TASK:
Everything from the first line of the material below through the line containing "chain(nc.vector.tensor_tensor(stat[:, WGT, s:s" must be retyped exactly, and nothing past it.

PROVIDED RECORDS:
◇ ◇ ◇
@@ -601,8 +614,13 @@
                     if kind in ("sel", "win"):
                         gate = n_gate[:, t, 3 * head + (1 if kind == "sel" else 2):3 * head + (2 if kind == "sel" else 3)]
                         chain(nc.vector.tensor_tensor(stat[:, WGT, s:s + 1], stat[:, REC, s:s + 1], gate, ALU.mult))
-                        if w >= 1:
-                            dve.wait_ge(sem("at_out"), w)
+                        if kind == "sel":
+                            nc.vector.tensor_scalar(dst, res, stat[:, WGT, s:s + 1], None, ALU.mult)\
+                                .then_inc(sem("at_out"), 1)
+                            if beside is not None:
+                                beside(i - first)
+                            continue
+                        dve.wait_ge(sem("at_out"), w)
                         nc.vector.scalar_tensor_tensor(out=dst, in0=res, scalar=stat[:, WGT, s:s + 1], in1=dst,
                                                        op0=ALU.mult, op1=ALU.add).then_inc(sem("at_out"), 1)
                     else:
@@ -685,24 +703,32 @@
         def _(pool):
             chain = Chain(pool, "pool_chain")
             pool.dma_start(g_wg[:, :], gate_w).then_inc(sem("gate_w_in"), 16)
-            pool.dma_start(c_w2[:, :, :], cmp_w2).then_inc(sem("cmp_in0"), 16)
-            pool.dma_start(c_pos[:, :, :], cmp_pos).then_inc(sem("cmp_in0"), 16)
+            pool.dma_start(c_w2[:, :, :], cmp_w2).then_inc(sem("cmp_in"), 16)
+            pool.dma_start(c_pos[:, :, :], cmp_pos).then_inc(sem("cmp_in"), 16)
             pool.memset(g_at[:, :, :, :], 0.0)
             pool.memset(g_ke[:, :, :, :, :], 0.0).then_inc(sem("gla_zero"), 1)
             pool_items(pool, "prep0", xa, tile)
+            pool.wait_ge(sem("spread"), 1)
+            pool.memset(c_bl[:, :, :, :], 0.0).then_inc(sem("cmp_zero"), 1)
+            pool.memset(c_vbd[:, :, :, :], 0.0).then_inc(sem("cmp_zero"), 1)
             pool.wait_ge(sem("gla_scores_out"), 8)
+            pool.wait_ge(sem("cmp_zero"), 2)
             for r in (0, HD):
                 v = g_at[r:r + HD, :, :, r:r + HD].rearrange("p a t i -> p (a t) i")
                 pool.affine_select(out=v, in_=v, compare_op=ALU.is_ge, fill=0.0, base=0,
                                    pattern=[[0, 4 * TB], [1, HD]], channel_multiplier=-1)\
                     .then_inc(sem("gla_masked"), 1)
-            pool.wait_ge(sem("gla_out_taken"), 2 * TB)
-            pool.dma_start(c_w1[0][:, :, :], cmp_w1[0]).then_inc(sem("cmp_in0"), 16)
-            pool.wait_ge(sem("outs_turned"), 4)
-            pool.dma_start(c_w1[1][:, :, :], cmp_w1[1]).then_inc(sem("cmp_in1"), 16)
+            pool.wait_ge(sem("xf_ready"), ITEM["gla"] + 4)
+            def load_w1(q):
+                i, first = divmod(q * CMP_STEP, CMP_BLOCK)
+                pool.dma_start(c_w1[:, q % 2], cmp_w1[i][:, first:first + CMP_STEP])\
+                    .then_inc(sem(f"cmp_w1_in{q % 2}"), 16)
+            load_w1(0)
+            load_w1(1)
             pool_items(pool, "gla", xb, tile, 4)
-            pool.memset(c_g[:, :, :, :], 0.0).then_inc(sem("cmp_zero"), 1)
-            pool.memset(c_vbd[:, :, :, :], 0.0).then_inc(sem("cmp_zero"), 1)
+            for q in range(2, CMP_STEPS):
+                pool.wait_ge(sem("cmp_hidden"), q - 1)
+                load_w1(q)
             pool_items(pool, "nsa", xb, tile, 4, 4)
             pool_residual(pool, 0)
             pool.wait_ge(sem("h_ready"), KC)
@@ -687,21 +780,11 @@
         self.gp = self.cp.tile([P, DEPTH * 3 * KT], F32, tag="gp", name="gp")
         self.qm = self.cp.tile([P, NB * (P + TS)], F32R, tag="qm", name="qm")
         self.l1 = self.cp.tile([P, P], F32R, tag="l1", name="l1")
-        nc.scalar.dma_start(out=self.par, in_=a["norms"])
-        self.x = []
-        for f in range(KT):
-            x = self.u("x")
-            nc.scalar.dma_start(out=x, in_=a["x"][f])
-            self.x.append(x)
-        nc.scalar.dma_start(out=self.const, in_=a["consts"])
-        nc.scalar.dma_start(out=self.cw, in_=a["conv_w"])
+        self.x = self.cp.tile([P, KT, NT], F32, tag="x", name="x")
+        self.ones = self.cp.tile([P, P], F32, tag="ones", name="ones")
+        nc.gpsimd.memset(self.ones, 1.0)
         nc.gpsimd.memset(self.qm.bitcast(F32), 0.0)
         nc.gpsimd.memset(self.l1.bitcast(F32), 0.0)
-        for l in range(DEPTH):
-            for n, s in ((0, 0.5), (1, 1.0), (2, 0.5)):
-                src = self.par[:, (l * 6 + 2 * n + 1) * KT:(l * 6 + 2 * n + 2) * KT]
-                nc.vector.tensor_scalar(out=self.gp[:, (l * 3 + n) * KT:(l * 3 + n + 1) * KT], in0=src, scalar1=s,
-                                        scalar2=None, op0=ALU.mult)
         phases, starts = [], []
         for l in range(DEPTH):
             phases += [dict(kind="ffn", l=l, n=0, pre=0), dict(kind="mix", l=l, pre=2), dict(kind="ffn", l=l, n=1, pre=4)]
◇ ◇ ◇
TASK RESULT:
@@ -601,8 +614,13 @@
                     if kind in ("sel", "win"):
                         gate = n_gate[:, t, 3 * head + (1 if kind == "sel" else 2):3 * head + (2 if kind == "sel" else 3)]
                         chain(nc.vector.tensor_tensor(stat[:, WGT, s:s + 1], stat[:, REC, s:s + 1], gate, ALU.mult))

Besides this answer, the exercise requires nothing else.